** Work instruction **
Transcribe the stretch of entries below from the line with "small open risk." through the line with "10. Does anything", exactly and with both ends included; leave out all other lines.
##### Records supplied
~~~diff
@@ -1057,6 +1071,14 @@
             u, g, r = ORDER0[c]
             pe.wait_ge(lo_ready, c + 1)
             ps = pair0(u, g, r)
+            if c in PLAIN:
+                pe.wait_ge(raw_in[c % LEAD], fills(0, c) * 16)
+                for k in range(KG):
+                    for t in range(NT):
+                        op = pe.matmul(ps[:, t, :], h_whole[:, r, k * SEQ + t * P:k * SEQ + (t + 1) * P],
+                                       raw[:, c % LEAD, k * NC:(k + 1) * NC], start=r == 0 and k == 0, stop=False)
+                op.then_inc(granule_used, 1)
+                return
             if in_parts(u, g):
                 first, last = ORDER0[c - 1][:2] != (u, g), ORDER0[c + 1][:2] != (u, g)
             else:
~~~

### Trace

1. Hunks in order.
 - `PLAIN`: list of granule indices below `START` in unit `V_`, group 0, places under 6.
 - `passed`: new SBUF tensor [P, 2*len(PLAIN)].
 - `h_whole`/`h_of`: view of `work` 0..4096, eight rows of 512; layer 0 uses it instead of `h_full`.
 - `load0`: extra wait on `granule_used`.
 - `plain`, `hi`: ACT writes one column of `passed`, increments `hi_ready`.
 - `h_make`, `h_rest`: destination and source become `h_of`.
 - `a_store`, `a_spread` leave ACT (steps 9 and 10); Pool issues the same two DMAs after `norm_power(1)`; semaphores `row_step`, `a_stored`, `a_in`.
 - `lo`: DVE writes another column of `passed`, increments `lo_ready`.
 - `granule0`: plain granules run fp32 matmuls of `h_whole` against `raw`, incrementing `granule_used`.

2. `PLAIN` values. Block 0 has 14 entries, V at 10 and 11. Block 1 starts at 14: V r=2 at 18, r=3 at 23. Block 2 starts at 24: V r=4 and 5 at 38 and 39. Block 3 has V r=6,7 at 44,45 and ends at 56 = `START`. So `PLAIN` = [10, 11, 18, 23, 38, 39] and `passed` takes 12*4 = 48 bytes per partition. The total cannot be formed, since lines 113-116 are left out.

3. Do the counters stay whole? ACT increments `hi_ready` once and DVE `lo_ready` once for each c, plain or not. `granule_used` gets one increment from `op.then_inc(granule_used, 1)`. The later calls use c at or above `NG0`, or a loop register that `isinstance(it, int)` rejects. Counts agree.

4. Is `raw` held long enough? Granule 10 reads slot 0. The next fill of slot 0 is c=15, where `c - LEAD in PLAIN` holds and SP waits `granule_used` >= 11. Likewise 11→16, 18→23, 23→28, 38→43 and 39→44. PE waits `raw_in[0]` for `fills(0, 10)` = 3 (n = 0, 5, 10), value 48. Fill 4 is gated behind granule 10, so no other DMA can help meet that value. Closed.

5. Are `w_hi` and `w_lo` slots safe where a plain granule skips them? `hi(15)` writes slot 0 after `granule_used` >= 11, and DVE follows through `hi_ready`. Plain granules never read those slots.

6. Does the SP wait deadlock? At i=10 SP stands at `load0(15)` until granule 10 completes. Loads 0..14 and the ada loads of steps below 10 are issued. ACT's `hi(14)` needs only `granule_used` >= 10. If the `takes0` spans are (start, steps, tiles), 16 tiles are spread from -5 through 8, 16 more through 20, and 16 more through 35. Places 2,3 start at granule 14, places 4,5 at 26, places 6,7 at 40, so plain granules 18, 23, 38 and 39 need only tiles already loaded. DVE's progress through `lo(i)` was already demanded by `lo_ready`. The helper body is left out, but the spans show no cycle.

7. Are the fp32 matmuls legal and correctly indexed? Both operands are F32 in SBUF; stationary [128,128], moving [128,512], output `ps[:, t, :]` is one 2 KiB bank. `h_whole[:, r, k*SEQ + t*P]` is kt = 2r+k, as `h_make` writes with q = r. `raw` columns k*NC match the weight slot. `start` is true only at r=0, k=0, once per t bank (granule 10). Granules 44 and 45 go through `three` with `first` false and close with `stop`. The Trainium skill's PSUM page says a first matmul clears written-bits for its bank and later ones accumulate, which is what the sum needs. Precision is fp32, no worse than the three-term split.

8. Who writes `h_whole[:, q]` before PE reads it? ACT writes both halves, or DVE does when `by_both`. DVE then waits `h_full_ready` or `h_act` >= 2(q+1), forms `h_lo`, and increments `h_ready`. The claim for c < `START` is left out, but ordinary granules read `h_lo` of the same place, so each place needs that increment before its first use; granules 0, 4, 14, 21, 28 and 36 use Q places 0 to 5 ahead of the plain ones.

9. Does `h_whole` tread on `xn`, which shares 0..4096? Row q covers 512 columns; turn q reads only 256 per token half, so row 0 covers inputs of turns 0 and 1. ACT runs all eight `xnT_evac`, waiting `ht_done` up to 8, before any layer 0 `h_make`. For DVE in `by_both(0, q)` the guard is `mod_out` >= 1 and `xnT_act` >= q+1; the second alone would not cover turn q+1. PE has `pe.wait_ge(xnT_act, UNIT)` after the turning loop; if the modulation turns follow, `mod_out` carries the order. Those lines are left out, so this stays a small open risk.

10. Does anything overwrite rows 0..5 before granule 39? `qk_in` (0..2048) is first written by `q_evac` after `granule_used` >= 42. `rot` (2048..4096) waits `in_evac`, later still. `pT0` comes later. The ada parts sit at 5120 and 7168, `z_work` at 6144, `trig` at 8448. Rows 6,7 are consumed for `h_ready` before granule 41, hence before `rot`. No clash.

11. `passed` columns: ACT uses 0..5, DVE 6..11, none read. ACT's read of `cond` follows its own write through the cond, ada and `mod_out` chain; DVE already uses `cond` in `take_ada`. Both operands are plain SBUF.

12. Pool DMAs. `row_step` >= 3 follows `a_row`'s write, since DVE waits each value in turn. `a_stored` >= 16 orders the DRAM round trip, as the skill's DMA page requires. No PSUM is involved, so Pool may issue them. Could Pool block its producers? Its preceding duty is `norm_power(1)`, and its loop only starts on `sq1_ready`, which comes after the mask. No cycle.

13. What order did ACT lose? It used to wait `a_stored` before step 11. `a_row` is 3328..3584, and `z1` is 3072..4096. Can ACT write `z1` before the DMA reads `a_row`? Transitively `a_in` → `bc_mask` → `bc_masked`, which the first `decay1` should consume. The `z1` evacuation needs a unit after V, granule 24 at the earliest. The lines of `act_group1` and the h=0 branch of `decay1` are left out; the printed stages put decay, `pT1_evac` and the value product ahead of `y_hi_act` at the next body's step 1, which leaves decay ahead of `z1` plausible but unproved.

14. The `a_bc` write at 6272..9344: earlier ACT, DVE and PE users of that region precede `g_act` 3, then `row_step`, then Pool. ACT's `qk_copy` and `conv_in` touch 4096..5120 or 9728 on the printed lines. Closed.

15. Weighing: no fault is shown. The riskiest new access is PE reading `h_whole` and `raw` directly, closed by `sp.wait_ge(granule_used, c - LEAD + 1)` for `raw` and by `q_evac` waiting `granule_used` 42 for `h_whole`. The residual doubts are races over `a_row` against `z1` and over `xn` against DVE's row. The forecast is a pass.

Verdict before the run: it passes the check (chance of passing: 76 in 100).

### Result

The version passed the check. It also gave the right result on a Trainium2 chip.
##########
##### Records supplied
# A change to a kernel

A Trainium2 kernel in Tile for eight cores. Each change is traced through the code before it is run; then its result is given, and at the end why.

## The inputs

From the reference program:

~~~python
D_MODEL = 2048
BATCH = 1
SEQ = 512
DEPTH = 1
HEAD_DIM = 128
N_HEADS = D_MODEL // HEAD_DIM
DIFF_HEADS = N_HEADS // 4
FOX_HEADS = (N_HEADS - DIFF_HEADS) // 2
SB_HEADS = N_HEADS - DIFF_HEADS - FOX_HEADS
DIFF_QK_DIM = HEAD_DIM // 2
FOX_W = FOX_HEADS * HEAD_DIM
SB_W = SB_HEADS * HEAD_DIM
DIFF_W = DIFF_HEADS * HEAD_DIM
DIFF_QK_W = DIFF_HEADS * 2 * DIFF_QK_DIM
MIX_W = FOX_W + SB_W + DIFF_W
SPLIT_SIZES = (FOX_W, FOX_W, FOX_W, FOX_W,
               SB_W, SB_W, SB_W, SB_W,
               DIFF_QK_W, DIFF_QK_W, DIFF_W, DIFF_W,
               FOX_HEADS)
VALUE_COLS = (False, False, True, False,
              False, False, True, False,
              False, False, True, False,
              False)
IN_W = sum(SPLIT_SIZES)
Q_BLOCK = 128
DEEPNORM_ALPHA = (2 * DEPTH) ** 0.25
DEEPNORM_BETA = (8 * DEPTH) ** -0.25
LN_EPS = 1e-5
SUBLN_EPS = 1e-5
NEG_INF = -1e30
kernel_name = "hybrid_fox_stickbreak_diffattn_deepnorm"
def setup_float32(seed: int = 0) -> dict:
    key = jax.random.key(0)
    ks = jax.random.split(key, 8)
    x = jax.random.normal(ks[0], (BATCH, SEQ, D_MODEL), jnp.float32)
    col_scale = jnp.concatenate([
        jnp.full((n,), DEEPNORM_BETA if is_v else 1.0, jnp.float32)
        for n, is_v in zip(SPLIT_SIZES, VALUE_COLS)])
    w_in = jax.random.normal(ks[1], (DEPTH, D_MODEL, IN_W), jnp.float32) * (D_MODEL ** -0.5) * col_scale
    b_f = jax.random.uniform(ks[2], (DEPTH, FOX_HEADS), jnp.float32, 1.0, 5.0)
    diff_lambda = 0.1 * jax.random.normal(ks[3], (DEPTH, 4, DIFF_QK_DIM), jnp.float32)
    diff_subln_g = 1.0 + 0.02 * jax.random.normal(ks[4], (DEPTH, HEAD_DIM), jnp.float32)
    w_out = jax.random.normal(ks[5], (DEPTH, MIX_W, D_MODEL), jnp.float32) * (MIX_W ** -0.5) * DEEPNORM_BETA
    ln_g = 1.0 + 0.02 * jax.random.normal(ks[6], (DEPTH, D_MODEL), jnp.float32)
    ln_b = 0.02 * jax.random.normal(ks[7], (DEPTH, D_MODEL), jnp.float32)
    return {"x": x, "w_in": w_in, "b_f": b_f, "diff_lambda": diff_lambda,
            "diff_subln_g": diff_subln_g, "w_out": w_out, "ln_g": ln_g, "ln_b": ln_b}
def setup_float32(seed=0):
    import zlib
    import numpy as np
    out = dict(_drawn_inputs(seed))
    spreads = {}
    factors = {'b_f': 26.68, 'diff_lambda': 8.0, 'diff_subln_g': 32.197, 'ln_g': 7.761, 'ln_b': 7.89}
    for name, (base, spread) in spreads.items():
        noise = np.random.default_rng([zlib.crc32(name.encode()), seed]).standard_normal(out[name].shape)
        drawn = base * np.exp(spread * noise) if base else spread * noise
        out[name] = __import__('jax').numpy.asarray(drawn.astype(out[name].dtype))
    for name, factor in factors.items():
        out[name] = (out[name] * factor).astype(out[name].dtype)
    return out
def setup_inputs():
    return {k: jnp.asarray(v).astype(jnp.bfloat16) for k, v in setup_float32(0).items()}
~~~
##########
##### Records supplied
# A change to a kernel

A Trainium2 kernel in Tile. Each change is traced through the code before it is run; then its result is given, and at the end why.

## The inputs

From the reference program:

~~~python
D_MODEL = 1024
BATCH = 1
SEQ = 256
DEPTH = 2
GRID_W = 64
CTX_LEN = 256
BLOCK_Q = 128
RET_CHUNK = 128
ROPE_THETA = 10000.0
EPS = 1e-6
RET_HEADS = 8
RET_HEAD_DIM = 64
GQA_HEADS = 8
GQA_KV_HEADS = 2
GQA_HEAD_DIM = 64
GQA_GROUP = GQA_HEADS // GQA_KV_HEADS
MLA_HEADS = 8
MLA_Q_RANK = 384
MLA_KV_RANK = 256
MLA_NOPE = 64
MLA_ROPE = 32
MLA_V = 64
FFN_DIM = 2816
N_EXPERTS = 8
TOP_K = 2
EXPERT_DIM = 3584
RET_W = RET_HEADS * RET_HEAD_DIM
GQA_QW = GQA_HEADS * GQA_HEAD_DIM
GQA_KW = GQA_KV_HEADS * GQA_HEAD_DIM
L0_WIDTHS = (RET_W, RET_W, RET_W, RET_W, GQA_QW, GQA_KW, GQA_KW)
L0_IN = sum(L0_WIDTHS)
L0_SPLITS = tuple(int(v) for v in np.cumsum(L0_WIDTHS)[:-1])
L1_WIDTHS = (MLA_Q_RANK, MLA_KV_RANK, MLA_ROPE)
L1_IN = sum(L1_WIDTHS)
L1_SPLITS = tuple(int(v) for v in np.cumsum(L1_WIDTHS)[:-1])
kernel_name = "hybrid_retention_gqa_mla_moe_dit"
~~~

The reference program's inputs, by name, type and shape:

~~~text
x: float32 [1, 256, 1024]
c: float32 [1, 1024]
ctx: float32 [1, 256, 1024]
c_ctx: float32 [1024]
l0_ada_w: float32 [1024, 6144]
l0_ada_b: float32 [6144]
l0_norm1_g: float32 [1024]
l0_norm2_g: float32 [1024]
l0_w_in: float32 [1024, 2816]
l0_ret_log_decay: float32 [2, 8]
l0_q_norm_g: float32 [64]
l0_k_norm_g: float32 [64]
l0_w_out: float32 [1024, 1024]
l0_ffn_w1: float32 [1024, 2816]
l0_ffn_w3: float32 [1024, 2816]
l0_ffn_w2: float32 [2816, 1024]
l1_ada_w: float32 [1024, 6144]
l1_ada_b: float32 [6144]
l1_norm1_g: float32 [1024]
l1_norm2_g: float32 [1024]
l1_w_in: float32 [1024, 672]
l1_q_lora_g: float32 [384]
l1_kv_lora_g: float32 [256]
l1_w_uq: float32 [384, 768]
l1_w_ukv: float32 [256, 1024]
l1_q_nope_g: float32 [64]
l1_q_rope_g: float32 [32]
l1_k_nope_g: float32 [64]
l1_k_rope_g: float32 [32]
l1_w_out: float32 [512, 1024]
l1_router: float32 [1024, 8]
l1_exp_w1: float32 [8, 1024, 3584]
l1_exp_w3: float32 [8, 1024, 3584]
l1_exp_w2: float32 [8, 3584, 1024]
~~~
##########
** Problem solution **
9. Does `h_whole` tread on `xn`, which shares 0..4096? Row q covers 512 columns; turn q reads only 256 per token half, so row 0 covers inputs of turns 0 and 1. ACT runs all eight `xnT_evac`, waiting `ht_done` up to 8, before any layer 0 `h_make`. For DVE in `by_both(0, q)` the guard is `mod_out` >= 1 and `xnT_act` >= q+1; the second alone would not cover turn q+1. PE has `pe.wait_ge(xnT_act, UNIT)` after the turning loop; if the modulation turns follow, `mod_out` carries the order. Those lines are left out, so this stays a small open risk.

10. Does anything overwrite rows 0..5 before granule 39? `qk_in` (0..2048) is first written by `q_evac` after `granule_used` >= 42. `rot` (2048..4096) waits `in_evac`, later still. `pT0` comes later. The ada parts sit at 5120 and 7168, `z_work` at 6144, `trig` at 8448. Rows 6,7 are consumed for `h_ready` before granule 41, hence before `rot`. No clash.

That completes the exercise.